▶ [ACTIVITY]: Starting at the line that holds "b, s, _ = u.shape" and stopping at the line that holds "lo = jnp.pad(cg[:, :s", restate the records below word for word, with both of those lines included.

▶ [DATA FOR THIS TASK]:
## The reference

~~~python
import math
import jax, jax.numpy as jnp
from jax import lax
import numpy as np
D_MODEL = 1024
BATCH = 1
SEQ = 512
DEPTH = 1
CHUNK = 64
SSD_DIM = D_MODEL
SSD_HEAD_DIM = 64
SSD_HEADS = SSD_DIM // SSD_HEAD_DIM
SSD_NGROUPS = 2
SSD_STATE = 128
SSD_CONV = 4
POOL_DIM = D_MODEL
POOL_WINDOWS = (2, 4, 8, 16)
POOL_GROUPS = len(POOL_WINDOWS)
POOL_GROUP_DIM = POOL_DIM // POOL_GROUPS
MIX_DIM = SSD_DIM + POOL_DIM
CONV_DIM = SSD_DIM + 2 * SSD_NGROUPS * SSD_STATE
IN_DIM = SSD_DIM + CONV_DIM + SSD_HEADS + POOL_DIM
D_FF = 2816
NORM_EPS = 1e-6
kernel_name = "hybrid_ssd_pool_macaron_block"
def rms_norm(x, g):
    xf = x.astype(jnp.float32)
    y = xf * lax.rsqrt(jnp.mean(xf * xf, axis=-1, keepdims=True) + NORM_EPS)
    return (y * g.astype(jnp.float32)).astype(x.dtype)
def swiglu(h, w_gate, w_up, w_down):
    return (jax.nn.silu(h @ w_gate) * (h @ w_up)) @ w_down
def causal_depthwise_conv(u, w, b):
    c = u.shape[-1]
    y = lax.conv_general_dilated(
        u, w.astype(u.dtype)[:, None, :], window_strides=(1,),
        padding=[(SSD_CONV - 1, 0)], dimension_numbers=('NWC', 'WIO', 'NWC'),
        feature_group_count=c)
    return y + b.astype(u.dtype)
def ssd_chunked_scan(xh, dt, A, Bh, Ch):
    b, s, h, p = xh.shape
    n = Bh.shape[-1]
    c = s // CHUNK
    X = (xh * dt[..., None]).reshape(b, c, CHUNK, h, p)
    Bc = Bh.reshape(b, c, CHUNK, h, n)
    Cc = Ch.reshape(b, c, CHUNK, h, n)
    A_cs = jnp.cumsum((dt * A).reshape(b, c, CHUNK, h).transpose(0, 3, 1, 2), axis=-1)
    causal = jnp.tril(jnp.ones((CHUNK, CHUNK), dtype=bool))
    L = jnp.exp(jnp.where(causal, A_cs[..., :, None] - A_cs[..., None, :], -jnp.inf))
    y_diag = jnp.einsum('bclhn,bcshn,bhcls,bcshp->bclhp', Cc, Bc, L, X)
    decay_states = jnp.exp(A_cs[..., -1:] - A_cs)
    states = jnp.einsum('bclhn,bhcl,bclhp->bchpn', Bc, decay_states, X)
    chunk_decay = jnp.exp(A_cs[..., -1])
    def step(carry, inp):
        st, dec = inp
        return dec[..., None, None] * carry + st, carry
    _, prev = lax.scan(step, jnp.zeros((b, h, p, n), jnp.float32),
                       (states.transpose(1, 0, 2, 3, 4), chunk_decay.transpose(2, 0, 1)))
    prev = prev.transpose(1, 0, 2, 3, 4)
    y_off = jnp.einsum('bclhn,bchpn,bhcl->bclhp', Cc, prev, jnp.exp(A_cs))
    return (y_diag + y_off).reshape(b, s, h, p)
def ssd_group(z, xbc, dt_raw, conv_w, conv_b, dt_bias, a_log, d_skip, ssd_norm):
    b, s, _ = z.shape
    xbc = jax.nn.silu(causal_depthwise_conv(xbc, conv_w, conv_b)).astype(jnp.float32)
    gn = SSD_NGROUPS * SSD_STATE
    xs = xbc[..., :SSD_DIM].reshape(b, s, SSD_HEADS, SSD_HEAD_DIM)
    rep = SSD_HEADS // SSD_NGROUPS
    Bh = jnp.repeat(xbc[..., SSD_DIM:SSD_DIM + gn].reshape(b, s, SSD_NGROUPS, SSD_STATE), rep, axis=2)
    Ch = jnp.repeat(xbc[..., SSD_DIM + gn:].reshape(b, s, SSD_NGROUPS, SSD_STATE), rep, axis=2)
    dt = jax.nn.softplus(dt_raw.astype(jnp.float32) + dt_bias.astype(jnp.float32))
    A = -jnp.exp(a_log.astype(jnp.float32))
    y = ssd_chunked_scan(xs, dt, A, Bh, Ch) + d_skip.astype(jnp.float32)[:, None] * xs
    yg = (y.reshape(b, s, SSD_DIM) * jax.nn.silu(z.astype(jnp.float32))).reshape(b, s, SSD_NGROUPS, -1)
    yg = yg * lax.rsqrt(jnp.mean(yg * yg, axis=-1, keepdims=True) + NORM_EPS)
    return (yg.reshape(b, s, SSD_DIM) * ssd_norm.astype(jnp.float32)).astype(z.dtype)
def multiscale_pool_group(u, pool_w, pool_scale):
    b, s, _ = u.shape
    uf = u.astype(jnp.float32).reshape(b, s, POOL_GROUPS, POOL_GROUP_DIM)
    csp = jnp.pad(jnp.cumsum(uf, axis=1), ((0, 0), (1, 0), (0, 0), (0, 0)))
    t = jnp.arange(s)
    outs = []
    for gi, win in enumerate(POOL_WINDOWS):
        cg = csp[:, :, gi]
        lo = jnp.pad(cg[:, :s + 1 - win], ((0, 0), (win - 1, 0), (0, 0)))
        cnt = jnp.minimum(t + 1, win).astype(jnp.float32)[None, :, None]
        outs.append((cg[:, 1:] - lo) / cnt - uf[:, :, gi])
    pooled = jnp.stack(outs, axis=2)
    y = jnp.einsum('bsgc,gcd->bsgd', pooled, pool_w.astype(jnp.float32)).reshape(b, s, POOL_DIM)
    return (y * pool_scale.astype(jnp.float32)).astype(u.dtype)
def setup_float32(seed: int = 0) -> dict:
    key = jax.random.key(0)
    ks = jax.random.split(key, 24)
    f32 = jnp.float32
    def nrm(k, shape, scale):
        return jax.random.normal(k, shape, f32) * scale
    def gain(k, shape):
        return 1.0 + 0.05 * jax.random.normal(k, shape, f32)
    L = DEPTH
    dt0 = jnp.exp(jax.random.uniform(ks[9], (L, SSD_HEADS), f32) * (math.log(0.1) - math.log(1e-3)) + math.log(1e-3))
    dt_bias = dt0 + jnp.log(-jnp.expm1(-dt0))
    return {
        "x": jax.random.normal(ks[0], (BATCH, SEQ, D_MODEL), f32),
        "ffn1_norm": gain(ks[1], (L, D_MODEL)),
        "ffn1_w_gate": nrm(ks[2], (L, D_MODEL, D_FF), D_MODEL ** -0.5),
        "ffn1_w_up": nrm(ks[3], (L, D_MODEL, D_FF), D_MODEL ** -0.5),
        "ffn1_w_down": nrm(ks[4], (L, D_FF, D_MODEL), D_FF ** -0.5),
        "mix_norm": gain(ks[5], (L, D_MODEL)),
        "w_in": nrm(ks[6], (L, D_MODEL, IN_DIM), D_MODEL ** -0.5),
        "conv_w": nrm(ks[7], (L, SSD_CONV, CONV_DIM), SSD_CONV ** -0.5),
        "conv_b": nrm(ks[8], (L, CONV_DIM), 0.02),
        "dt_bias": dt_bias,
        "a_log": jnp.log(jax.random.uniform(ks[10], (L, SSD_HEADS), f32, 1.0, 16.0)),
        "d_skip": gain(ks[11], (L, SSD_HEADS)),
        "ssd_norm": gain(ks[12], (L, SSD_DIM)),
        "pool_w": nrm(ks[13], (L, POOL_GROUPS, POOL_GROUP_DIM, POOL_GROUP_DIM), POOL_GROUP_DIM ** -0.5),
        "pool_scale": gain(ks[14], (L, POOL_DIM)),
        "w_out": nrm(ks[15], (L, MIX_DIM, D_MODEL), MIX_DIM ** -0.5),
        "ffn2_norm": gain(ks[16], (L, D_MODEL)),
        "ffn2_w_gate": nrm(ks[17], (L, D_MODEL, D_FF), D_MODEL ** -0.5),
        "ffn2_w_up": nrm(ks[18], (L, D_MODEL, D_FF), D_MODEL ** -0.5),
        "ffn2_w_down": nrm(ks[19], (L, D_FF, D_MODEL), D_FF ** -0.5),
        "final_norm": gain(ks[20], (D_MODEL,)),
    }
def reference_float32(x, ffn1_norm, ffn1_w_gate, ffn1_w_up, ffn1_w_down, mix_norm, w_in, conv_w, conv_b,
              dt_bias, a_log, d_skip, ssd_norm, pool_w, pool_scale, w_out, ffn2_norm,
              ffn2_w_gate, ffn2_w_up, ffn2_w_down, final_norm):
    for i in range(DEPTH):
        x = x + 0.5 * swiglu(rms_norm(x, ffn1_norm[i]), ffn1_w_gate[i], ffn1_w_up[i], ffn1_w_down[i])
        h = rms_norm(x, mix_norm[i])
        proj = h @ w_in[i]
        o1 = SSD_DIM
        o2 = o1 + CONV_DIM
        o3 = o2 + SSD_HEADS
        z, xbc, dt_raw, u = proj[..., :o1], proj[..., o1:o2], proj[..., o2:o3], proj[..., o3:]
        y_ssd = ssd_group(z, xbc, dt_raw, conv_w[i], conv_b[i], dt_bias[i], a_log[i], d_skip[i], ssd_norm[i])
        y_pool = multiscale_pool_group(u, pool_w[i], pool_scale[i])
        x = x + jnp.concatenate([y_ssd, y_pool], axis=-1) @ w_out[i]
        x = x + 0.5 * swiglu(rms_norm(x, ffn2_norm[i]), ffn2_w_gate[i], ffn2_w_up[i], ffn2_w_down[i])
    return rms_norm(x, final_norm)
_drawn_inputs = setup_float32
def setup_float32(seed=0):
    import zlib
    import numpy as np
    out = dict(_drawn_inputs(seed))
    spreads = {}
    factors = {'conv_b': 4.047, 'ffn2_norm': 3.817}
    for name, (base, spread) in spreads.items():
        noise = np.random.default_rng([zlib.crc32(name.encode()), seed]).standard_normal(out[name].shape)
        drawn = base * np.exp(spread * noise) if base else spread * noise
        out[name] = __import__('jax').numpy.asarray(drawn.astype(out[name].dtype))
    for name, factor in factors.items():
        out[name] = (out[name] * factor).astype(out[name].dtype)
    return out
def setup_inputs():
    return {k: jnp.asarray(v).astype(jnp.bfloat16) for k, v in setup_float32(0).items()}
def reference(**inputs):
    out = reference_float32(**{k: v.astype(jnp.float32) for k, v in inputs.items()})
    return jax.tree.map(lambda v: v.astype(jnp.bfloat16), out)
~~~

▶ [RESULT FOR THIS TASK]:
    b, s, _ = u.shape
    uf = u.astype(jnp.float32).reshape(b, s, POOL_GROUPS, POOL_GROUP_DIM)
    csp = jnp.pad(jnp.cumsum(uf, axis=1), ((0, 0), (1, 0), (0, 0), (0, 0)))
    t = jnp.arange(s)
    outs = []
    for gi, win in enumerate(POOL_WINDOWS):
        cg = csp[:, :, gi]
        lo = jnp.pad(cg[:, :s + 1 - win], ((0, 0), (win - 1, 0), (0, 0)))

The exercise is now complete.